▶ [Work task]:
Search the records for "before" and copy each line that holds it.
[Opening Recorded data section]
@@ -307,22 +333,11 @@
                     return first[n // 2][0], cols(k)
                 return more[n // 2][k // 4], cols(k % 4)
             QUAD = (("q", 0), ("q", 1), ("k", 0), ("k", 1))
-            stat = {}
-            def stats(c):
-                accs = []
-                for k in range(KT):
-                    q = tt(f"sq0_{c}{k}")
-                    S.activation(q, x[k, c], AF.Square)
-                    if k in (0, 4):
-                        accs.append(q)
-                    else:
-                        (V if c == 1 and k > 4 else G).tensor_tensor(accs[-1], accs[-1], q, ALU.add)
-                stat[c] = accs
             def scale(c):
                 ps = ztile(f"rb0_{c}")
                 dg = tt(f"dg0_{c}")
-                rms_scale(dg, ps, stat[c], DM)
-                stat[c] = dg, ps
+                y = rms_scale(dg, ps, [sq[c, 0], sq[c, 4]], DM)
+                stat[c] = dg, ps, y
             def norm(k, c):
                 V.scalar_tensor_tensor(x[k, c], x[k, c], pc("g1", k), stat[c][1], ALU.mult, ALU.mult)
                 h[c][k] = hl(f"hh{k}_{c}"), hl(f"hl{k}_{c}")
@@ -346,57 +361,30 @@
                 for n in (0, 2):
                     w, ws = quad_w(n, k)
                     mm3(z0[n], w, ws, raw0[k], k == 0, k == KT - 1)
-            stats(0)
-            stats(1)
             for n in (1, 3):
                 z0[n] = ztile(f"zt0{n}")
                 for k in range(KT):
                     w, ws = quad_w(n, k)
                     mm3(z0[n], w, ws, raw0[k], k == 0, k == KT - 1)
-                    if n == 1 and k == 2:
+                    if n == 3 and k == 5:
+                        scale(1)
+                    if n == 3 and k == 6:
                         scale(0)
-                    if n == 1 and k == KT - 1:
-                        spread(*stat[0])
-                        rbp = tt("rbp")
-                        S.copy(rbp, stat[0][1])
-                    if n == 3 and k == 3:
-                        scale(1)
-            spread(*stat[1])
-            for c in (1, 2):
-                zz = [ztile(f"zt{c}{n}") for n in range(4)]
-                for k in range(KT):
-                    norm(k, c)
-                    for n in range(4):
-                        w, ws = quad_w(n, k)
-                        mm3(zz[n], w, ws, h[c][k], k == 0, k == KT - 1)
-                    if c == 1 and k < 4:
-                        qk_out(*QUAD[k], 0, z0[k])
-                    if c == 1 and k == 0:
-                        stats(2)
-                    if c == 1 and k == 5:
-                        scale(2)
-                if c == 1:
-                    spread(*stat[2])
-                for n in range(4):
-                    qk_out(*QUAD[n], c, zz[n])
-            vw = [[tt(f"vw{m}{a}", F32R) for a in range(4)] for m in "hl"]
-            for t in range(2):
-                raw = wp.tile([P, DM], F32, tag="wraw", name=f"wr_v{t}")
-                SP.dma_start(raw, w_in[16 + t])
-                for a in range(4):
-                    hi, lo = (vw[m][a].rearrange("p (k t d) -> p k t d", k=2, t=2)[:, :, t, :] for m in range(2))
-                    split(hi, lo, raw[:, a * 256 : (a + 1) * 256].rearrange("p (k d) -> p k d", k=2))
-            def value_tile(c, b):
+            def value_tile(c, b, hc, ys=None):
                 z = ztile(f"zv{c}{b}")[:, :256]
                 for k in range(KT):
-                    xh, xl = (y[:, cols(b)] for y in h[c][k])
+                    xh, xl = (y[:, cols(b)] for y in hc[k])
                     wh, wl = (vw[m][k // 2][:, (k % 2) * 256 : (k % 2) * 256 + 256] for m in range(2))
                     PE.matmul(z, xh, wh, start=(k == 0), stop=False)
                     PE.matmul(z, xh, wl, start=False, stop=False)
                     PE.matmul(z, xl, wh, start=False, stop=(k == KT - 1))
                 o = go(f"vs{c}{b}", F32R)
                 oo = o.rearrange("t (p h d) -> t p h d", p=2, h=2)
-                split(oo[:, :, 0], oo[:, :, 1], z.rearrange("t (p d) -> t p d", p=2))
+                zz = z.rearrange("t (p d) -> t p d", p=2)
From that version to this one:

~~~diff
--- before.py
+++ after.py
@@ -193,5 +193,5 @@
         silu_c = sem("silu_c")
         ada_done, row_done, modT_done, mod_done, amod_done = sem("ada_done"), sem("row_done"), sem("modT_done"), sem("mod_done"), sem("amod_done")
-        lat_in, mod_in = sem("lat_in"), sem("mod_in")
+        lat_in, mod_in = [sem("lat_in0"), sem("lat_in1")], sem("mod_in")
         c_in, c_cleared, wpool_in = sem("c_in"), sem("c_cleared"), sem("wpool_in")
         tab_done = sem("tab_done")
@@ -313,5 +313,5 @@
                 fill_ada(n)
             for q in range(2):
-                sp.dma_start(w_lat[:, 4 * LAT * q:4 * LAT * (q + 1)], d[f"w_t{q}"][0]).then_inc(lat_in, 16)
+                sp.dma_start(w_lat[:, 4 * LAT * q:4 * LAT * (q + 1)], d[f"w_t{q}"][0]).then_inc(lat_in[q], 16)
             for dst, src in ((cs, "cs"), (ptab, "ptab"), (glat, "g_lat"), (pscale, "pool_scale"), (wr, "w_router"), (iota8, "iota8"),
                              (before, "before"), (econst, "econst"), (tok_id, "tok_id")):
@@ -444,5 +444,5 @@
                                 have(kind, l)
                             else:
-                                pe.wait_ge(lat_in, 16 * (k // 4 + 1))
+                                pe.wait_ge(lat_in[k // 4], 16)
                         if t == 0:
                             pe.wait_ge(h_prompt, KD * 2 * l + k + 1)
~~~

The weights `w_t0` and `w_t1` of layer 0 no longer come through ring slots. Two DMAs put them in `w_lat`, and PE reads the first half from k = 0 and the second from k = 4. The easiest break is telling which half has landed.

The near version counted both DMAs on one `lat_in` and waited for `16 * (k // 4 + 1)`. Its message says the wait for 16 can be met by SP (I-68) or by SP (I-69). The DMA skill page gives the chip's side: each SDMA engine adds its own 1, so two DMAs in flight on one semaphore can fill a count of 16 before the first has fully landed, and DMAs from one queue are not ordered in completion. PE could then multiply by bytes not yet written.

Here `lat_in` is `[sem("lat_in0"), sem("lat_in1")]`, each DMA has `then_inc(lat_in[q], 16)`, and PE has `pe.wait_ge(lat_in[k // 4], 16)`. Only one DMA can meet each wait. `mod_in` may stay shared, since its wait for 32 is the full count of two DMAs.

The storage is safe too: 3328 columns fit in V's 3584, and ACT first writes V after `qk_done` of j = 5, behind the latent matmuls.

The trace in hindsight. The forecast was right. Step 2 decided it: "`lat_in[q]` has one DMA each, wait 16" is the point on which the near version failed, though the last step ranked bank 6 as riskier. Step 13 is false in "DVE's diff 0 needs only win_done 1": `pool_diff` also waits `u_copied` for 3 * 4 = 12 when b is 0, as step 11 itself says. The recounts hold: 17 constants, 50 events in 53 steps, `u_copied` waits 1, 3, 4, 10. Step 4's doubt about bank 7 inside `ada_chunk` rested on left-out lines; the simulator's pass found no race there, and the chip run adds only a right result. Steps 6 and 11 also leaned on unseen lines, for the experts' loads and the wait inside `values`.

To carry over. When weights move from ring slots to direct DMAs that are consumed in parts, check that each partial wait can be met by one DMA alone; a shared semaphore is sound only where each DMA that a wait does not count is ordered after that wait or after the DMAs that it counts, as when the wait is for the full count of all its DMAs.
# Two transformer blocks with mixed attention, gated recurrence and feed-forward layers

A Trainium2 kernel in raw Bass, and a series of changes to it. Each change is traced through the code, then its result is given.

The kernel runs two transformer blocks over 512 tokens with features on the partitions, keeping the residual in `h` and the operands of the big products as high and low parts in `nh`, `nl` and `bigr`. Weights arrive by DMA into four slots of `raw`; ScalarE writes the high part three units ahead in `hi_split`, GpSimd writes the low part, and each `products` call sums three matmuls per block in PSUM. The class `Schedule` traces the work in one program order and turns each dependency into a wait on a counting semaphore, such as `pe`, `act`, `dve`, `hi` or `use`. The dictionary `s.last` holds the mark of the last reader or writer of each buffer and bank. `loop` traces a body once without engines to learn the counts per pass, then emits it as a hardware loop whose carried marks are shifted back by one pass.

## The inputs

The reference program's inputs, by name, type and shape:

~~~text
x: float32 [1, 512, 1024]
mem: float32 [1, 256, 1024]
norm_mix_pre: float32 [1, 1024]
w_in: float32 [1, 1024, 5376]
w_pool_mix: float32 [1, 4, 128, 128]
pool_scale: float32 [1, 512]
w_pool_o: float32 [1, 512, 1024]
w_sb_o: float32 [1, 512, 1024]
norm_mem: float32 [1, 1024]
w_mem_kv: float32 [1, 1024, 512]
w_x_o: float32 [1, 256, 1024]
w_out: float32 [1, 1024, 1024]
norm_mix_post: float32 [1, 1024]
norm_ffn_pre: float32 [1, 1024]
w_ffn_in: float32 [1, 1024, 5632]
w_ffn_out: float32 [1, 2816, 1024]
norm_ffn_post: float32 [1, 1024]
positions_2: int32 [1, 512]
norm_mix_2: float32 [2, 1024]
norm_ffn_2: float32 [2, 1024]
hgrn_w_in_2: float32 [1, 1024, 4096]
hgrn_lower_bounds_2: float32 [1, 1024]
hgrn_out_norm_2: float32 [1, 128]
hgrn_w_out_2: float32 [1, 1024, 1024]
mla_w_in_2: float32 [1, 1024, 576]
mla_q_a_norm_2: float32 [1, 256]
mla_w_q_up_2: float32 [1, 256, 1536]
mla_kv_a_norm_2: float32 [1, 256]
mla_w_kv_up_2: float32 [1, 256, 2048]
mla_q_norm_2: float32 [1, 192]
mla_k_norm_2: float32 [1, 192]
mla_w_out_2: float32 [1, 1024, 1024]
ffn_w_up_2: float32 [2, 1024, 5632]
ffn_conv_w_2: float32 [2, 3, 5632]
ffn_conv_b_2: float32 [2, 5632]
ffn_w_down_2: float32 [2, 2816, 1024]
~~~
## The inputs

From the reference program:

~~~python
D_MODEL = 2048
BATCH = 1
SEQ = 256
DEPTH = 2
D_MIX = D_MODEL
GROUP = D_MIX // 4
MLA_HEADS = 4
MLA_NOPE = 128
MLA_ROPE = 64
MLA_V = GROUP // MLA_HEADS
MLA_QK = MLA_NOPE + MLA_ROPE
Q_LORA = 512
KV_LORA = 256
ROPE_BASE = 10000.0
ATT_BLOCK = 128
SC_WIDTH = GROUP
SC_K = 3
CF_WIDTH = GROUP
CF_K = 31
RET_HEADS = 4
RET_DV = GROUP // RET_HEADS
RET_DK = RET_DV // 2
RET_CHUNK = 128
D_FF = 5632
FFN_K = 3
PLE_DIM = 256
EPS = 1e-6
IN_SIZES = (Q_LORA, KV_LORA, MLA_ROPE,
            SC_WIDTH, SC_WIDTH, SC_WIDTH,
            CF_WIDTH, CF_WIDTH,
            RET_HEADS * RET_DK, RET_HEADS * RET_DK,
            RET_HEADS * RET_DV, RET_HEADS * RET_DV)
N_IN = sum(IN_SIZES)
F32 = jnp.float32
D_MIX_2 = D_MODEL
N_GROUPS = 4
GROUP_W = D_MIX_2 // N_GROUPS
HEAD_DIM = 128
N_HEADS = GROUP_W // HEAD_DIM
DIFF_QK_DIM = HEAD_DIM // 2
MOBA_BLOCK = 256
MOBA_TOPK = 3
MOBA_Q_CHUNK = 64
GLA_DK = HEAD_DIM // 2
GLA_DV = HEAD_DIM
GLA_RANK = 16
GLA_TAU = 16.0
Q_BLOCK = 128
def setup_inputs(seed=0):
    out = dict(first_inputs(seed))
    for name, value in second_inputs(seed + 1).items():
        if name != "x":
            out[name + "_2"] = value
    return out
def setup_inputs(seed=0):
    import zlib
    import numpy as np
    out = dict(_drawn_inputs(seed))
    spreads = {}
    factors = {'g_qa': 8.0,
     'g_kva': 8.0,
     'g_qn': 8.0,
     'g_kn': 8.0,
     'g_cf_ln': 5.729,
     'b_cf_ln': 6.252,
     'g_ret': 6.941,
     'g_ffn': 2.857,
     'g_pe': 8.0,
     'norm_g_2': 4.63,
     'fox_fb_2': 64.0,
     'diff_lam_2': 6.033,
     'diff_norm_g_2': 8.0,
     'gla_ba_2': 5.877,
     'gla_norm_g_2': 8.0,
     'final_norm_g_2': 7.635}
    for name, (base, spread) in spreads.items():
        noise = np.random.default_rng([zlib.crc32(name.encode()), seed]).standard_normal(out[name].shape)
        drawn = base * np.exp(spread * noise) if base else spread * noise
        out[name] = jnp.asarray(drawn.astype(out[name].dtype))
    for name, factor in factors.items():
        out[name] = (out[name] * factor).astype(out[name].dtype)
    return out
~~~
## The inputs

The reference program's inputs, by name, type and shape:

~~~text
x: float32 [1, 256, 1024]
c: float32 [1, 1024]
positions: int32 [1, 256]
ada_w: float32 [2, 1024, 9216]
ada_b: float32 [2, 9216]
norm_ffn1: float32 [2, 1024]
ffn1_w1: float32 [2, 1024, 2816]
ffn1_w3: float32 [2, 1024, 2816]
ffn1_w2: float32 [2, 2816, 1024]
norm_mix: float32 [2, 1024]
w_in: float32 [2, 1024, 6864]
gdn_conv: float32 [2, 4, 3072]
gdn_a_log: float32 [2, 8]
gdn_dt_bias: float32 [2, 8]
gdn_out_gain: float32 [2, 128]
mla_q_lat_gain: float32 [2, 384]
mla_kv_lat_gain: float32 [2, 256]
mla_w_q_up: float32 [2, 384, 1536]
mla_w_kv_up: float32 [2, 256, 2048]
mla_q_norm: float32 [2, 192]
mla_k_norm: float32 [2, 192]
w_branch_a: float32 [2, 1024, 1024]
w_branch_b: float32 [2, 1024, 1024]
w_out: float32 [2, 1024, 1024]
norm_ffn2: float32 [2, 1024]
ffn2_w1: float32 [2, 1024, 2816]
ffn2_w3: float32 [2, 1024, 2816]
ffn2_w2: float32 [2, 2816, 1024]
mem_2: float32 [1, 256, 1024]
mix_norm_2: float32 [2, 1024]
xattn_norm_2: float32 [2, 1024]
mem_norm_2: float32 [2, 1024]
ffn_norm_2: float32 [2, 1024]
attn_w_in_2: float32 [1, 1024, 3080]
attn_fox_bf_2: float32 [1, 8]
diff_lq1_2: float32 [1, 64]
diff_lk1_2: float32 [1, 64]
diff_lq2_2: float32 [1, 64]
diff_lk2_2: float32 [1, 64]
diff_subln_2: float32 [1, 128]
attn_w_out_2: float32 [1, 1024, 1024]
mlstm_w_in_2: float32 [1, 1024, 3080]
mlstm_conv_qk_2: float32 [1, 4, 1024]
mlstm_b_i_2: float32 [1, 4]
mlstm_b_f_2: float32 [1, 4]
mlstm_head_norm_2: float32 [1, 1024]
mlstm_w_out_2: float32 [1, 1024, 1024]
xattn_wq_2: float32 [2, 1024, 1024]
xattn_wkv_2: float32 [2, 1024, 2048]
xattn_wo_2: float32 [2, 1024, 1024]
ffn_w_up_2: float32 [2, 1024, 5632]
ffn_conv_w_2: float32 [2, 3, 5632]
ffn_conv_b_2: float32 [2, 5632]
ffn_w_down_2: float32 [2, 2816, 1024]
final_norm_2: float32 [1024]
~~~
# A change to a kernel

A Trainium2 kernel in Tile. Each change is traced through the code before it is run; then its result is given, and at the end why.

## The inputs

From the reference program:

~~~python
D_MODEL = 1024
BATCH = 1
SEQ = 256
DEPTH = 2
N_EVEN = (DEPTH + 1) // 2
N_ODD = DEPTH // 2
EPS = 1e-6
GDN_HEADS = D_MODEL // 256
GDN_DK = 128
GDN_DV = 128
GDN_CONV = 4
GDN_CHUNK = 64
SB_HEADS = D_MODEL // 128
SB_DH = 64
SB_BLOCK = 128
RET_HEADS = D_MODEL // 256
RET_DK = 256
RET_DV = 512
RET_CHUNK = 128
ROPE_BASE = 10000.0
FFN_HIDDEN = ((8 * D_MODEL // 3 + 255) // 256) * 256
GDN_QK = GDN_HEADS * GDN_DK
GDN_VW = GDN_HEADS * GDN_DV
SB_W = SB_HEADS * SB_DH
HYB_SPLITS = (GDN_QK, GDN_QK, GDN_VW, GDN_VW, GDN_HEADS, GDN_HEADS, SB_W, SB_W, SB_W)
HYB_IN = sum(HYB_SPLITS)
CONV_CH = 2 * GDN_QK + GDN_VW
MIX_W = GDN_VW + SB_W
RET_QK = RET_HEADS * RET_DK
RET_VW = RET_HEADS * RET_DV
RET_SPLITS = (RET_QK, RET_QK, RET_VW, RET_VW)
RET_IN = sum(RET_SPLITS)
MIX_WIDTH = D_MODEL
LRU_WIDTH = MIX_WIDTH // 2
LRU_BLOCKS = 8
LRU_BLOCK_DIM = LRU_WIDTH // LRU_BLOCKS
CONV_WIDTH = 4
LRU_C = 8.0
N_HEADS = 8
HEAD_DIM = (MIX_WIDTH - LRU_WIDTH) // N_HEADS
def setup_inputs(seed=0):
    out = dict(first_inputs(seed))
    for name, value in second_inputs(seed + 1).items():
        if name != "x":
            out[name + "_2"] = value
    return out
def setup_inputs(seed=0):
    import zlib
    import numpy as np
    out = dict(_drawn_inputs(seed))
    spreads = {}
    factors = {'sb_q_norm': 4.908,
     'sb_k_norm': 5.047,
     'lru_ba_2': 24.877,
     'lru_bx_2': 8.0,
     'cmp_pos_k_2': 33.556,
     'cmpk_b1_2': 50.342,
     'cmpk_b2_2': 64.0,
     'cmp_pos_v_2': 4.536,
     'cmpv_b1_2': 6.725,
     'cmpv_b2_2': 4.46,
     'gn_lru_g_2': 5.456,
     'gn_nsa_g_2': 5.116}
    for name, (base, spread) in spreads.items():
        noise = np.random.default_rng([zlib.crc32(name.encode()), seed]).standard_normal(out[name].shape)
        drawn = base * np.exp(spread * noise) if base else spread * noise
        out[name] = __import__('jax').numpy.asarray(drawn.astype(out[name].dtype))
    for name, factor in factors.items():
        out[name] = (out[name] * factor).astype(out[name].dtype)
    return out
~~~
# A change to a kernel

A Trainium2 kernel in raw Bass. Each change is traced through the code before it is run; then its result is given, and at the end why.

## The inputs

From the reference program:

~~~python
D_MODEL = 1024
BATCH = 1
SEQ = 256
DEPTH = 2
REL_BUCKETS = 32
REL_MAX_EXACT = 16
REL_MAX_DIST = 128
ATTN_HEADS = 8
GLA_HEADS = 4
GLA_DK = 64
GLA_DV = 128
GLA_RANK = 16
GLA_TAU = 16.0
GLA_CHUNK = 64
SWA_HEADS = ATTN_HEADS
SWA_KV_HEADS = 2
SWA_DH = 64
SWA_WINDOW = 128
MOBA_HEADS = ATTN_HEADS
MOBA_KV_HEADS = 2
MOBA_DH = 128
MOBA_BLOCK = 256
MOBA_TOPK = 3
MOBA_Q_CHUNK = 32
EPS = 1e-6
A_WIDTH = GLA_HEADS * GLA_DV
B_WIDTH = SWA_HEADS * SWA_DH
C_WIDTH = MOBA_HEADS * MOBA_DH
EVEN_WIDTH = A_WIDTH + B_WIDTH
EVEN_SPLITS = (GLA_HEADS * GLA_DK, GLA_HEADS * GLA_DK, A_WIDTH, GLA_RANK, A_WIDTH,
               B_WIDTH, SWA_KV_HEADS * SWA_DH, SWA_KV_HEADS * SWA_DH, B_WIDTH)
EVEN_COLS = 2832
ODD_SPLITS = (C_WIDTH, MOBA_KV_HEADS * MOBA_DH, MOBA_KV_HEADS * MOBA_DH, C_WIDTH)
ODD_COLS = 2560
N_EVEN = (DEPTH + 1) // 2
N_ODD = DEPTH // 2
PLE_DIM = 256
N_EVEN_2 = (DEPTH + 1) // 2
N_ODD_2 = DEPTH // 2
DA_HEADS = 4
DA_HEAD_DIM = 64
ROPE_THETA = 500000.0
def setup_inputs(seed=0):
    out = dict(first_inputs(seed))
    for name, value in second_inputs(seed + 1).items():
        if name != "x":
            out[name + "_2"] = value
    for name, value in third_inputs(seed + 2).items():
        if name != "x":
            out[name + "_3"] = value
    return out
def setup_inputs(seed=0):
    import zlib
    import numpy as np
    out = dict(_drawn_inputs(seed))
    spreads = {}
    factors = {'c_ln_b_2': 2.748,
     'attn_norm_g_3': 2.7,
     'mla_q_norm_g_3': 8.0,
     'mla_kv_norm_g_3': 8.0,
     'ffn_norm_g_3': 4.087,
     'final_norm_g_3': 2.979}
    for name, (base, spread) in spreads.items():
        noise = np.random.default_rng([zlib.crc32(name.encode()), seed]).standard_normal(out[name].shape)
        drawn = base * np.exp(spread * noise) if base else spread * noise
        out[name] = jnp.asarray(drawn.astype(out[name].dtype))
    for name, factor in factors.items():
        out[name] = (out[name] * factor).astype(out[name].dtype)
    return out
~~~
[Closing Recorded data section]
▶ [Written answer]:
--- before.py
                              (before, "before"), (econst, "econst"), (tok_id, "tok_id")):
The near version counted both DMAs on one `lat_in` and waited for `16 * (k // 4 + 1)`. Its message says the wait for 16 can be met by SP (I-68) or by SP (I-69). The DMA skill page gives the chip's side: each SDMA engine adds its own 1, so two DMAs in flight on one semaphore can fill a count of 16 before the first has fully landed, and DMAs from one queue are not ordered in completion. PE could then multiply by bytes not yet written.
A Trainium2 kernel in Tile. Each change is traced through the code before it is run; then its result is given, and at the end why.
A Trainium2 kernel in raw Bass. Each change is traced through the code before it is run; then its result is given, and at the end why.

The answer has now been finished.